(Record extracts begins)
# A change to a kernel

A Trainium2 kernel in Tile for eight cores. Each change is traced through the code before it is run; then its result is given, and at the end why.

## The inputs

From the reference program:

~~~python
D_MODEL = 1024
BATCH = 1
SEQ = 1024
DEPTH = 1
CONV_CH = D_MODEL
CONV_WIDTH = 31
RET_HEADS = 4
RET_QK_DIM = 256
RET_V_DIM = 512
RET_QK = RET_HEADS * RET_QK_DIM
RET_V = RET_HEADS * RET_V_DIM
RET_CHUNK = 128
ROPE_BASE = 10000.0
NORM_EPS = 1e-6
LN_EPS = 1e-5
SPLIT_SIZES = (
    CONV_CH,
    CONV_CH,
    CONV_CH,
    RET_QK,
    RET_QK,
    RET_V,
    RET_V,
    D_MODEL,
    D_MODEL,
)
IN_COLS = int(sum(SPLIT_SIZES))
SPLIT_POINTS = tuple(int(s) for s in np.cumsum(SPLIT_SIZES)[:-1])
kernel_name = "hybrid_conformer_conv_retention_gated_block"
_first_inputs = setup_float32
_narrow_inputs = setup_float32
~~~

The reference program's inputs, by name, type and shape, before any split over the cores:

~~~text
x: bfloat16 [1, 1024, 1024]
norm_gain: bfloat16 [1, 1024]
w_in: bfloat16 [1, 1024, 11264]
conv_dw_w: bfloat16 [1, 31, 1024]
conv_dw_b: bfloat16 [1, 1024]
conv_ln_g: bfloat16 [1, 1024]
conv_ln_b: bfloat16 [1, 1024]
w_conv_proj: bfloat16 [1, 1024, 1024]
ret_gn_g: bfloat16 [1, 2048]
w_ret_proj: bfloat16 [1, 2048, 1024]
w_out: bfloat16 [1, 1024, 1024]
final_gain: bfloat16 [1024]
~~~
(Record extracts ends)
#### [What you need to do]
Would you print each line of the material exactly?

#### [Your solution]
# A change to a kernel

A Trainium2 kernel in Tile for eight cores. Each change is traced through the code before it is run; then its result is given, and at the end why.

## The inputs

From the reference program:

~~~python
D_MODEL = 1024
BATCH = 1
SEQ = 1024
DEPTH = 1
CONV_CH = D_MODEL
CONV_WIDTH = 31
RET_HEADS = 4
RET_QK_DIM = 256
RET_V_DIM = 512
RET_QK = RET_HEADS * RET_QK_DIM
RET_V = RET_HEADS * RET_V_DIM
RET_CHUNK = 128
ROPE_BASE = 10000.0
NORM_EPS = 1e-6
LN_EPS = 1e-5
SPLIT_SIZES = (
    CONV_CH,
    CONV_CH,
    CONV_CH,
    RET_QK,
    RET_QK,
    RET_V,
    RET_V,
    D_MODEL,
    D_MODEL,
)
IN_COLS = int(sum(SPLIT_SIZES))
SPLIT_POINTS = tuple(int(s) for s in np.cumsum(SPLIT_SIZES)[:-1])
kernel_name = "hybrid_conformer_conv_retention_gated_block"
_first_inputs = setup_float32
_narrow_inputs = setup_float32
~~~

The reference program's inputs, by name, type and shape, before any split over the cores:

~~~text
x: bfloat16 [1, 1024, 1024]
norm_gain: bfloat16 [1, 1024]
w_in: bfloat16 [1, 1024, 11264]
conv_dw_w: bfloat16 [1, 31, 1024]
conv_dw_b: bfloat16 [1, 1024]
conv_ln_g: bfloat16 [1, 1024]
conv_ln_b: bfloat16 [1, 1024]
w_conv_proj: bfloat16 [1, 1024, 1024]
ret_gn_g: bfloat16 [1, 2048]
w_ret_proj: bfloat16 [1, 2048, 1024]
w_out: bfloat16 [1, 1024, 1024]
final_gain: bfloat16 [1024]
~~~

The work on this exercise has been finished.